# Problem description:
Lines that include the word "return" should be copied from the listing that follows.

[Extracted material Boundary: Start]

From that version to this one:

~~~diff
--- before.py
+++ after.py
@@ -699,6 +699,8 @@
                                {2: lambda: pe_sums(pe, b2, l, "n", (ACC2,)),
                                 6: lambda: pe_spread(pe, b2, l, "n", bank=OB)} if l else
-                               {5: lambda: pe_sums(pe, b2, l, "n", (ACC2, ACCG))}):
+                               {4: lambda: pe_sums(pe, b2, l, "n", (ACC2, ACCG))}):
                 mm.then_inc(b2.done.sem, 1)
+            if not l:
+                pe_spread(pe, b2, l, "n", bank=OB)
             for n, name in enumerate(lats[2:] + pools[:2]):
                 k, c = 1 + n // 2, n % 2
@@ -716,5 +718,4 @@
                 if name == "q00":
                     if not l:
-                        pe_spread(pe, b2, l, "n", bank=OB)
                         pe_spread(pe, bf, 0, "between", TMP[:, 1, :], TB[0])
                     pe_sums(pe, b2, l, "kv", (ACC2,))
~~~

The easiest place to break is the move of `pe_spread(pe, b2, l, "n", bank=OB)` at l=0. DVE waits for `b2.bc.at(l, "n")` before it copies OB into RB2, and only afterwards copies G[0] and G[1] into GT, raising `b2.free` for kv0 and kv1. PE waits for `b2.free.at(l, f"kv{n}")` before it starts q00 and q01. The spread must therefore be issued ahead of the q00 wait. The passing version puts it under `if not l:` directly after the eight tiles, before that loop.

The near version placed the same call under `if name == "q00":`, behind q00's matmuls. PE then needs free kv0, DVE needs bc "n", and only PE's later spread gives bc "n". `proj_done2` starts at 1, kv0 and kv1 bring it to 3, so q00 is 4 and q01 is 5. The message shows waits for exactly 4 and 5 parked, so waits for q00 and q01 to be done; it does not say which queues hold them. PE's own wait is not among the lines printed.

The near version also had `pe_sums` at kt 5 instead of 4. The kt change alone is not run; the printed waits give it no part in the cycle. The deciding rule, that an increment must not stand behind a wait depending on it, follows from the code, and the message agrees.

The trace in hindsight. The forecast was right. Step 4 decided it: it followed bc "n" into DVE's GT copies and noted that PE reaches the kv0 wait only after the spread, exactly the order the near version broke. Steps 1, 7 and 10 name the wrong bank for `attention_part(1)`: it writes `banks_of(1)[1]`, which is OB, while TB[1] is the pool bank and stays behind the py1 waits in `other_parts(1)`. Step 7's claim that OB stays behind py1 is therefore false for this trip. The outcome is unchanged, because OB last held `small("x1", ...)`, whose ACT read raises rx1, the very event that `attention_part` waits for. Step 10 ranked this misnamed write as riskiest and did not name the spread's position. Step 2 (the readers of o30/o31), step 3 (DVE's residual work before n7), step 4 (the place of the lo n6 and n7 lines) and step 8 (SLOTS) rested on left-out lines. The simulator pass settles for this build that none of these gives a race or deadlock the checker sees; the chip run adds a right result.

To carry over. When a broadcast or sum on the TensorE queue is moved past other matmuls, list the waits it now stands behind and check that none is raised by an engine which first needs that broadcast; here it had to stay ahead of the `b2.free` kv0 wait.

[Extracted material Boundary: End]
[Extracted material Boundary: Start]

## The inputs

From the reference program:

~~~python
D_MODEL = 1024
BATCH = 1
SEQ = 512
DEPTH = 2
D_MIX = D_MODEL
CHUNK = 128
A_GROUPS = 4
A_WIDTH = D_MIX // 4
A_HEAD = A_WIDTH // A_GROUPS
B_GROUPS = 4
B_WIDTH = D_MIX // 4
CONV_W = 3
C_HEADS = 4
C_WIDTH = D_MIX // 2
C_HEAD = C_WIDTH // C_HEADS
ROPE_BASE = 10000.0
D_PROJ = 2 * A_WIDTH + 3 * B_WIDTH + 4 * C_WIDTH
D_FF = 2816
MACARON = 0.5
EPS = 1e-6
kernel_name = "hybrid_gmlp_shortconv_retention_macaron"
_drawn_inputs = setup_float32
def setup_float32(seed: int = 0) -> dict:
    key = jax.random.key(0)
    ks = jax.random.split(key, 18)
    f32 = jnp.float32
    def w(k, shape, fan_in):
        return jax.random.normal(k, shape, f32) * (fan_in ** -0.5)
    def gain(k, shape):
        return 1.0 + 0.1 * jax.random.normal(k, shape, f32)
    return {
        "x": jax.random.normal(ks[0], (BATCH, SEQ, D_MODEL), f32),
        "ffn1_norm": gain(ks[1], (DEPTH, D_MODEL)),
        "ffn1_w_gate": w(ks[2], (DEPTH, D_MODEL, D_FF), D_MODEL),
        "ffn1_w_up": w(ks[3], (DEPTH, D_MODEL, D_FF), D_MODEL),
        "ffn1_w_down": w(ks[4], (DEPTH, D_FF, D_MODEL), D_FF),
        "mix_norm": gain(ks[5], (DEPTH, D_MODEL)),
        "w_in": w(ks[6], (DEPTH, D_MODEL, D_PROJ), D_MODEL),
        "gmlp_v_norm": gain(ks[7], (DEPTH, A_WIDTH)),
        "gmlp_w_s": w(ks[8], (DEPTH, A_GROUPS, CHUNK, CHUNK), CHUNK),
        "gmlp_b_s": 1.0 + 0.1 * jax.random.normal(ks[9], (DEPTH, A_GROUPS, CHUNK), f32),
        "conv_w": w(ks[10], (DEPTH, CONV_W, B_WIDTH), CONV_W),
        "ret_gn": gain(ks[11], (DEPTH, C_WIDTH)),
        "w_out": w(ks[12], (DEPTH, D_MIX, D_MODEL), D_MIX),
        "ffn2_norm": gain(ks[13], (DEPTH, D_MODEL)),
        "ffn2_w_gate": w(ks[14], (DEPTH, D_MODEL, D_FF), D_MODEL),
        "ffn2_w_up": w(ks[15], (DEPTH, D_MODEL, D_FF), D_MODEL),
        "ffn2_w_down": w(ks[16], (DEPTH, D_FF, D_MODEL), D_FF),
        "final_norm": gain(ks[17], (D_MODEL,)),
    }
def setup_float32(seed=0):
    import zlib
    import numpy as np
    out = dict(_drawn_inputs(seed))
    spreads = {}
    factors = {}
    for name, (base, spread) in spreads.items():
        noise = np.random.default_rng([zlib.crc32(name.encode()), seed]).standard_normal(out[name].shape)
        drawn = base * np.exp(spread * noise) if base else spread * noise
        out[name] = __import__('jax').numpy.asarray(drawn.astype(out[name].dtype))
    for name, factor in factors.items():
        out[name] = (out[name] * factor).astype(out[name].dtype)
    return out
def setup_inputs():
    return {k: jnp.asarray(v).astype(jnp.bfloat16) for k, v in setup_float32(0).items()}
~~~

[Extracted material Boundary: End]

# Output for this task:
        return jax.random.normal(k, shape, f32) * (fan_in ** -0.5)
        return 1.0 + 0.1 * jax.random.normal(k, shape, f32)
    return {
    return out
    return {k: jnp.asarray(v).astype(jnp.bfloat16) for k, v in setup_float32(0).items()}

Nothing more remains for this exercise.